=== Begin Enclosure ===

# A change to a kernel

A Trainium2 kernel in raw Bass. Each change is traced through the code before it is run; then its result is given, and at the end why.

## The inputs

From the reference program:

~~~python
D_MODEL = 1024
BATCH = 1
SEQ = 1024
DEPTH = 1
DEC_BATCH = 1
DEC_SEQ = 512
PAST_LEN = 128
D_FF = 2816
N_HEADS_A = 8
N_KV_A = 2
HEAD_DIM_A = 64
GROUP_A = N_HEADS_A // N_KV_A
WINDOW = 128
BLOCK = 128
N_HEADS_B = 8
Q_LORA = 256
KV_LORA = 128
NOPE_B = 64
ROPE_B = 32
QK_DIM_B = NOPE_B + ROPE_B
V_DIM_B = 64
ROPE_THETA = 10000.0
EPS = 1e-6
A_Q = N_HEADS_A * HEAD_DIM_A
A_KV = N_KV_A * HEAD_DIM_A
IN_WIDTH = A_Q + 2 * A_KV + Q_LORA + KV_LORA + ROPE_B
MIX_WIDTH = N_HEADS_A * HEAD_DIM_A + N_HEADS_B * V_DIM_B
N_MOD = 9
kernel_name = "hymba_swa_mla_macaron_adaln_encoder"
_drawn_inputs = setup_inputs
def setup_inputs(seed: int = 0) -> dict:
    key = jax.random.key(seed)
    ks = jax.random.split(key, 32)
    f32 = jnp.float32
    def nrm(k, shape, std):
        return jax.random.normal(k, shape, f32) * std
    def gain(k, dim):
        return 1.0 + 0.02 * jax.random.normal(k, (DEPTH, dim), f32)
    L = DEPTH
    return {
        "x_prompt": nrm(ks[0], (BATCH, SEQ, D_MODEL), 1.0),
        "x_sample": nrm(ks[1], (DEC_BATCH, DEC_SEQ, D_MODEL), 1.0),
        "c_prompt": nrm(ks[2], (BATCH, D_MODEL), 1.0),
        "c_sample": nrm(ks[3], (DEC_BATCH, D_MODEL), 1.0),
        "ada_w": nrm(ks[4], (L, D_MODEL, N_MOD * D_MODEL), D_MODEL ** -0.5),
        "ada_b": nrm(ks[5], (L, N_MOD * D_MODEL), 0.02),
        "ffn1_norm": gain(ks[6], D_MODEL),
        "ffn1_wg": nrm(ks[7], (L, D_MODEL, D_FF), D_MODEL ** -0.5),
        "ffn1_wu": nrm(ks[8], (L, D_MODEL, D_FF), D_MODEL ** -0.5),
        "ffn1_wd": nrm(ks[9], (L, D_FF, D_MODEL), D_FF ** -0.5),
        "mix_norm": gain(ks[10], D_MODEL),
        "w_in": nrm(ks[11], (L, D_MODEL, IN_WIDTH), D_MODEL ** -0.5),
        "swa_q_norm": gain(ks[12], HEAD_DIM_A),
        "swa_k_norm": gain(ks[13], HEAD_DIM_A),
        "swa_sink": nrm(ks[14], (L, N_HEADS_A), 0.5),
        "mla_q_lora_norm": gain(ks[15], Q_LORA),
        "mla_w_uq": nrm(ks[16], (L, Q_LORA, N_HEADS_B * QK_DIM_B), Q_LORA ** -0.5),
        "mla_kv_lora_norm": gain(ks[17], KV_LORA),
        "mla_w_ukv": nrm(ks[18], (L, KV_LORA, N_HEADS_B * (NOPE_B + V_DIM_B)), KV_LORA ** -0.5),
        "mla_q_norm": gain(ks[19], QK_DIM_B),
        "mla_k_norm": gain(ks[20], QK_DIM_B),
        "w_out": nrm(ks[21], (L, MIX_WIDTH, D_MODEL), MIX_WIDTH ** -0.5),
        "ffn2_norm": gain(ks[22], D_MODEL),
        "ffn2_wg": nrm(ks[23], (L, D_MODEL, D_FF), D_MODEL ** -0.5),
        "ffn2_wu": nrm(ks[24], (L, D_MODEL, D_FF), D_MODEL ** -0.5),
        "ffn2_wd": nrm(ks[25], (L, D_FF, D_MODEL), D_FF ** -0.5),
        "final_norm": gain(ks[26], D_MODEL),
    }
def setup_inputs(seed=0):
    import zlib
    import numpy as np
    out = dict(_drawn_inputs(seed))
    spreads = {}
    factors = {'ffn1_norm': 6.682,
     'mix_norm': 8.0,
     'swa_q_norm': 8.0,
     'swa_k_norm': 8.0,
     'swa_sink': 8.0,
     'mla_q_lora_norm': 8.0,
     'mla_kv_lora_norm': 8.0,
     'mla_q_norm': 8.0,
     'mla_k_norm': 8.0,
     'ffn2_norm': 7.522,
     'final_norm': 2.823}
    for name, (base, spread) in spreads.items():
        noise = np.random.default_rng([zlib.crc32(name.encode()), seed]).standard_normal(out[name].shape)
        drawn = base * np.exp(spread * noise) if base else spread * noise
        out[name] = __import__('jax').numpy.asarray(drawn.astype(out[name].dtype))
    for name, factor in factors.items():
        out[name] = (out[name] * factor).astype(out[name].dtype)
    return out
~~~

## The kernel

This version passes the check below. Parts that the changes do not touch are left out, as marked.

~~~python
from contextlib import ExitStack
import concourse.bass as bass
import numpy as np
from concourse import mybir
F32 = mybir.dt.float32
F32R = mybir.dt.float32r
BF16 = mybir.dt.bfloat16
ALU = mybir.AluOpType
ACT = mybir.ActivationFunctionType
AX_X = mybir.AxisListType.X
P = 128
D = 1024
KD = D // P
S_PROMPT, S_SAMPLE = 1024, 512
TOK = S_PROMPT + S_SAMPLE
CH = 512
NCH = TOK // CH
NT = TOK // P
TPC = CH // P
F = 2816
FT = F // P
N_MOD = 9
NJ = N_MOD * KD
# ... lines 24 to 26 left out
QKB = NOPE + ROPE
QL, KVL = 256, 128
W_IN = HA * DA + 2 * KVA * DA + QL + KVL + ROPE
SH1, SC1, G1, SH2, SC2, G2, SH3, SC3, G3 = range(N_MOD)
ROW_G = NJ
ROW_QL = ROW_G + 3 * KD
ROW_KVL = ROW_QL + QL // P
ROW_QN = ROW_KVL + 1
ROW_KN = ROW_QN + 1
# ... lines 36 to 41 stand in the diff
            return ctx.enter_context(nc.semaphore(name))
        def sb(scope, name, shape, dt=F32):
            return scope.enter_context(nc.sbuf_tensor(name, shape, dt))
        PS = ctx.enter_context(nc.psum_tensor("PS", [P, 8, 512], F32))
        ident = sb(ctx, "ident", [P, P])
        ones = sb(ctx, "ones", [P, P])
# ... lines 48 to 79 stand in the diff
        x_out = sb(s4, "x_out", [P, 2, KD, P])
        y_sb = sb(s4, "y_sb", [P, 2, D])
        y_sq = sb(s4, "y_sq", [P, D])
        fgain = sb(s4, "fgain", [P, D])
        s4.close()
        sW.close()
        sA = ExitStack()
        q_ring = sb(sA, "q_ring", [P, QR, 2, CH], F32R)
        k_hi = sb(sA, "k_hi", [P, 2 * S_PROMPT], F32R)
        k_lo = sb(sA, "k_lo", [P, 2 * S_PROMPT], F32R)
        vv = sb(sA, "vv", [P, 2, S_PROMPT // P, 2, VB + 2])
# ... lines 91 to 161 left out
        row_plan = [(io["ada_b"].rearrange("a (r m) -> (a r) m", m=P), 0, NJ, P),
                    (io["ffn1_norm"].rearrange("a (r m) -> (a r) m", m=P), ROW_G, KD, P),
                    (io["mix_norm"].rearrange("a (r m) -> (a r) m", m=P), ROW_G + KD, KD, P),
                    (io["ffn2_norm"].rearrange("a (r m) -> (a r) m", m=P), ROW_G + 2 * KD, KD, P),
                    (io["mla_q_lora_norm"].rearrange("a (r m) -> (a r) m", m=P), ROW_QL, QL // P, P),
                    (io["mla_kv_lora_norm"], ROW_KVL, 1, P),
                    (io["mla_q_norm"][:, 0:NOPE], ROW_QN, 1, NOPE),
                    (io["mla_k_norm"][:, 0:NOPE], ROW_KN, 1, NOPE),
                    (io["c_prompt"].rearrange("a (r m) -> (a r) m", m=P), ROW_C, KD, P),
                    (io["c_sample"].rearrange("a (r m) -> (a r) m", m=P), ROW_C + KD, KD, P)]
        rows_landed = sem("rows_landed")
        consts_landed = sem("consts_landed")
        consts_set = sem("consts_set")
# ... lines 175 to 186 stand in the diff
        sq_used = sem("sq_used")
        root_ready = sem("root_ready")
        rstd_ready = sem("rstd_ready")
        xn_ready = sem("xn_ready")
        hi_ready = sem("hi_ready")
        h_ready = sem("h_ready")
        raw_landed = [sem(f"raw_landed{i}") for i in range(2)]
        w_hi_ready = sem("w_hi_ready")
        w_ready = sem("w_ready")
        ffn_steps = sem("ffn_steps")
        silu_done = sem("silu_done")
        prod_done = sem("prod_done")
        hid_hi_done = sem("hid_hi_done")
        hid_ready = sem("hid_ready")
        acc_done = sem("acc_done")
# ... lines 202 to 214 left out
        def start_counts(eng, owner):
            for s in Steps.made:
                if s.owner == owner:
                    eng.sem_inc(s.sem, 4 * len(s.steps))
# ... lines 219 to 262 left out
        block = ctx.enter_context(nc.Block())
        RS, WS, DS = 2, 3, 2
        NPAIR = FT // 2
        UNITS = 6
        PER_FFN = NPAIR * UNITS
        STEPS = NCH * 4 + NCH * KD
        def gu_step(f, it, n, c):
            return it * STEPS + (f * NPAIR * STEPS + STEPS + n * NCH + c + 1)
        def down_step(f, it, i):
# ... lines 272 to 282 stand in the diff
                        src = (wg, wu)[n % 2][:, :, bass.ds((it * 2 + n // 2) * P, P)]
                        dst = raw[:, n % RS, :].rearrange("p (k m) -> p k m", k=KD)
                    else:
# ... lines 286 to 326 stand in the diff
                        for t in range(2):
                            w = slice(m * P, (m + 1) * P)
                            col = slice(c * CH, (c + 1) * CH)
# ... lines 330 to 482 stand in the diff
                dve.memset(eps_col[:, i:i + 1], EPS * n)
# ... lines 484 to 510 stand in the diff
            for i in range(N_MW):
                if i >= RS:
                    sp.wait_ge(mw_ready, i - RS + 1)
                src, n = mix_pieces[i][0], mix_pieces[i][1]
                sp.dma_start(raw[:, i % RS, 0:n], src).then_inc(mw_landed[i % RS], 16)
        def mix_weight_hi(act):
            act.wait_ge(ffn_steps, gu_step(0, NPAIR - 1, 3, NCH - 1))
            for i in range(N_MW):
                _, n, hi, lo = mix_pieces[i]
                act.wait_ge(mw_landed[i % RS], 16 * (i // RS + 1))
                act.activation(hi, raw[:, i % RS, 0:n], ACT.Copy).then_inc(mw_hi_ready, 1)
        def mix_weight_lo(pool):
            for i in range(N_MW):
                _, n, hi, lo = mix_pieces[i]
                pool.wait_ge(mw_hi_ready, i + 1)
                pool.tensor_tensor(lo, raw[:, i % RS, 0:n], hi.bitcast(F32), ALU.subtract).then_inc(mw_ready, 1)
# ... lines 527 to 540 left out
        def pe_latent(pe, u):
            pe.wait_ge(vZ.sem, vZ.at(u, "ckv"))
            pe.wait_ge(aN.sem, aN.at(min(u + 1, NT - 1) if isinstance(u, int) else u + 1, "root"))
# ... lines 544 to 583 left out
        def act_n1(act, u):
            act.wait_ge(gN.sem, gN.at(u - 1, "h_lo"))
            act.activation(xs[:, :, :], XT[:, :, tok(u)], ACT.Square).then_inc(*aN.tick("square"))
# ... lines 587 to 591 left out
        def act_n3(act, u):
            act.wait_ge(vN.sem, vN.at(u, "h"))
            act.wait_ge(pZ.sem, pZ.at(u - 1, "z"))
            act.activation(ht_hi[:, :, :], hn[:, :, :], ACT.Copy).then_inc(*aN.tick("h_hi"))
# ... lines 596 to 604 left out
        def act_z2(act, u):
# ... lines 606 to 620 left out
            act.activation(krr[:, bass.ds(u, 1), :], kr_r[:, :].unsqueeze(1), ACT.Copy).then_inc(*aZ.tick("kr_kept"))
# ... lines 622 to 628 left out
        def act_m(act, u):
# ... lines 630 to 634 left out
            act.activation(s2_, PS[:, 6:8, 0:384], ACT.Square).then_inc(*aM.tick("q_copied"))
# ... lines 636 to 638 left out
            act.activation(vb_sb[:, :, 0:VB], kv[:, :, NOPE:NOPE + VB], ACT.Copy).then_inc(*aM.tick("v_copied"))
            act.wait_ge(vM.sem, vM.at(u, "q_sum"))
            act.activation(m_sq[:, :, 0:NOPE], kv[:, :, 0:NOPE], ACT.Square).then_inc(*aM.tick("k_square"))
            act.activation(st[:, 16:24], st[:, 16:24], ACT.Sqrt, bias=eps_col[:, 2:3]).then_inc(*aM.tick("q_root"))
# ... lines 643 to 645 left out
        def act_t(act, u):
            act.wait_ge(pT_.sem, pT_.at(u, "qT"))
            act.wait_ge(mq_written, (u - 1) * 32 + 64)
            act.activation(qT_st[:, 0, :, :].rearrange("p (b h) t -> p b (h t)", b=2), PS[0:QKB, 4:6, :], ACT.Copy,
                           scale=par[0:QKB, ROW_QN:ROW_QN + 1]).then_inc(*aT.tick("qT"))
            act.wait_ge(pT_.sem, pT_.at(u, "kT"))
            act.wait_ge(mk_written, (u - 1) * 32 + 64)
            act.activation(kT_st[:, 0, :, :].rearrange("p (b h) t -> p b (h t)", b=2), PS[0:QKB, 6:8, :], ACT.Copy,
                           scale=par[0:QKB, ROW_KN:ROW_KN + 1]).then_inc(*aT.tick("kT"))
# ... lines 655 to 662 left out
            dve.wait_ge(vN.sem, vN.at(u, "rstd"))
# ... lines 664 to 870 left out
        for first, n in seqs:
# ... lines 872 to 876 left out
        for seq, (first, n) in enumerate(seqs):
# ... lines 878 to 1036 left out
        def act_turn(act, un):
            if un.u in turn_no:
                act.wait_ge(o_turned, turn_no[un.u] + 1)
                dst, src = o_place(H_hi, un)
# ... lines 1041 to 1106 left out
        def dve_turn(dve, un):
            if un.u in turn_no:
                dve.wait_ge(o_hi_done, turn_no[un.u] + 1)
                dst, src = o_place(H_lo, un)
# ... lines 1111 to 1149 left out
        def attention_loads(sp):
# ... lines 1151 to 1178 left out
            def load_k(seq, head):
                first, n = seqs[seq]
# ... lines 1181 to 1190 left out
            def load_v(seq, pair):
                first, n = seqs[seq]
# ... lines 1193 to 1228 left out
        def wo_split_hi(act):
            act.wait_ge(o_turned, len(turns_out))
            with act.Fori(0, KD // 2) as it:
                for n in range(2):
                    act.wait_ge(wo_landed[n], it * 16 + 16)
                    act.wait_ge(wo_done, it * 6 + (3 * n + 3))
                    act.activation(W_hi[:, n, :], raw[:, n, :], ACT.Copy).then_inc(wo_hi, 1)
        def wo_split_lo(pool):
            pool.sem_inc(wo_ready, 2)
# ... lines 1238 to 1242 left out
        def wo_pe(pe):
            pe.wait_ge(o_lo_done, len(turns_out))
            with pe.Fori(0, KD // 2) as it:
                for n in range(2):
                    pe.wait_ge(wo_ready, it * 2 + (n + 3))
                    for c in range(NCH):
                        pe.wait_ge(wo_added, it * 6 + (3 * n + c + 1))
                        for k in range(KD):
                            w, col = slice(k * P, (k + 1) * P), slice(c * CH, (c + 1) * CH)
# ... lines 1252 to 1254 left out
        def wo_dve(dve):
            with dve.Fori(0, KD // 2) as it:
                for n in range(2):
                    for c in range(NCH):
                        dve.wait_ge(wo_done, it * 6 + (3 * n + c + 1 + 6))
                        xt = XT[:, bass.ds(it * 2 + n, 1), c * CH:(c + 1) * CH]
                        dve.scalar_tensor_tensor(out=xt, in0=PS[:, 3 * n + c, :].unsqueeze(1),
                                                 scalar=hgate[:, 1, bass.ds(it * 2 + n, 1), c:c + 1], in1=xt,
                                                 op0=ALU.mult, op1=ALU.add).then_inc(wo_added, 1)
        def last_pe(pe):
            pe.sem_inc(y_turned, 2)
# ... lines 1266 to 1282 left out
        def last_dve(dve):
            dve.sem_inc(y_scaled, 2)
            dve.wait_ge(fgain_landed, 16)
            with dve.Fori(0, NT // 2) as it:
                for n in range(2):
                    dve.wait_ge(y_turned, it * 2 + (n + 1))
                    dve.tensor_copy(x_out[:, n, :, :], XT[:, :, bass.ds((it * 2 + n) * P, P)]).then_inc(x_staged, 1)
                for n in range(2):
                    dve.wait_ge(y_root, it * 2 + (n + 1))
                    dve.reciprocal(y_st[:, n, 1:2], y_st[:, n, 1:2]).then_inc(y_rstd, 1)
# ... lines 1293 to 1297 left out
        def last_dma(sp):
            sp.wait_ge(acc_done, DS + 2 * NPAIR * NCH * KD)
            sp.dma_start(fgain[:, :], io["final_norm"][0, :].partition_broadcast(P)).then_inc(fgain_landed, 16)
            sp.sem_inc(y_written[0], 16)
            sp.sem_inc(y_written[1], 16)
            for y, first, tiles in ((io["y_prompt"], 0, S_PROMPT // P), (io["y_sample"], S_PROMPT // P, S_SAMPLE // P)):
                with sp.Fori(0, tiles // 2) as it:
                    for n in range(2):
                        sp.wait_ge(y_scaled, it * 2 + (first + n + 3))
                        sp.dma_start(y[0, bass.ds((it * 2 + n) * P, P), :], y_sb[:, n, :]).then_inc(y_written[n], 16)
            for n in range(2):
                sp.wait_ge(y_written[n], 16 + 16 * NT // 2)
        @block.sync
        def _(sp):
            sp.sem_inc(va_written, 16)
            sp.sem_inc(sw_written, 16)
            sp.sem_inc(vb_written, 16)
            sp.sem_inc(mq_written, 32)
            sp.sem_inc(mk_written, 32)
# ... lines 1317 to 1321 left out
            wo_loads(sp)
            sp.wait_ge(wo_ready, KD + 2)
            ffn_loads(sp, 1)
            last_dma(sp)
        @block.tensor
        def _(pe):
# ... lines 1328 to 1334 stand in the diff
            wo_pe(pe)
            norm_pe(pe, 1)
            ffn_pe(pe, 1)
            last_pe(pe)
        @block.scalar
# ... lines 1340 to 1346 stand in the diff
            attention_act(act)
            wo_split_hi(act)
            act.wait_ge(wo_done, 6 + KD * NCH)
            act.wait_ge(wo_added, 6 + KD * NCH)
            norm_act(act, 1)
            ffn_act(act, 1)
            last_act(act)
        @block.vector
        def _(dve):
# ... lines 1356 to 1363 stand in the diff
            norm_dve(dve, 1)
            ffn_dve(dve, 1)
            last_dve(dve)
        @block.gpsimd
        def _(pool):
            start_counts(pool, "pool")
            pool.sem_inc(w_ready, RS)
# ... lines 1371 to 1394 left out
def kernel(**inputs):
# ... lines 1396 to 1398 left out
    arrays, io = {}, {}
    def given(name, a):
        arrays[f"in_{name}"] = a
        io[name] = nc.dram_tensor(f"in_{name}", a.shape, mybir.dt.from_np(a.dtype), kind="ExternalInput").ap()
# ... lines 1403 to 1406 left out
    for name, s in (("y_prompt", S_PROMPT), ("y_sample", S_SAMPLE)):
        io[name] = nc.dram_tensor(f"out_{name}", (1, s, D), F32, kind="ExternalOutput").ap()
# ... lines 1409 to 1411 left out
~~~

=== End Enclosure ===

Could you set down, word for word, only the lines above from the line with "scale=par[0:QKB, ROW_QN:ROW_QN +" to the line with "act.wait_ge(o_turned, turn_no[un.u] +", including both?

                           scale=par[0:QKB, ROW_QN:ROW_QN + 1]).then_inc(*aT.tick("qT"))
            act.wait_ge(pT_.sem, pT_.at(u, "kT"))
            act.wait_ge(mk_written, (u - 1) * 32 + 64)
            act.activation(kT_st[:, 0, :, :].rearrange("p (b h) t -> p b (h t)", b=2), PS[0:QKB, 6:8, :], ACT.Copy,
                           scale=par[0:QKB, ROW_KN:ROW_KN + 1]).then_inc(*aT.tick("kT"))
# ... lines 655 to 662 left out
            dve.wait_ge(vN.sem, vN.at(u, "rstd"))
# ... lines 664 to 870 left out
        for first, n in seqs:
# ... lines 872 to 876 left out
        for seq, (first, n) in enumerate(seqs):
# ... lines 878 to 1036 left out
        def act_turn(act, un):
            if un.u in turn_no:
                act.wait_ge(o_turned, turn_no[un.u] + 1)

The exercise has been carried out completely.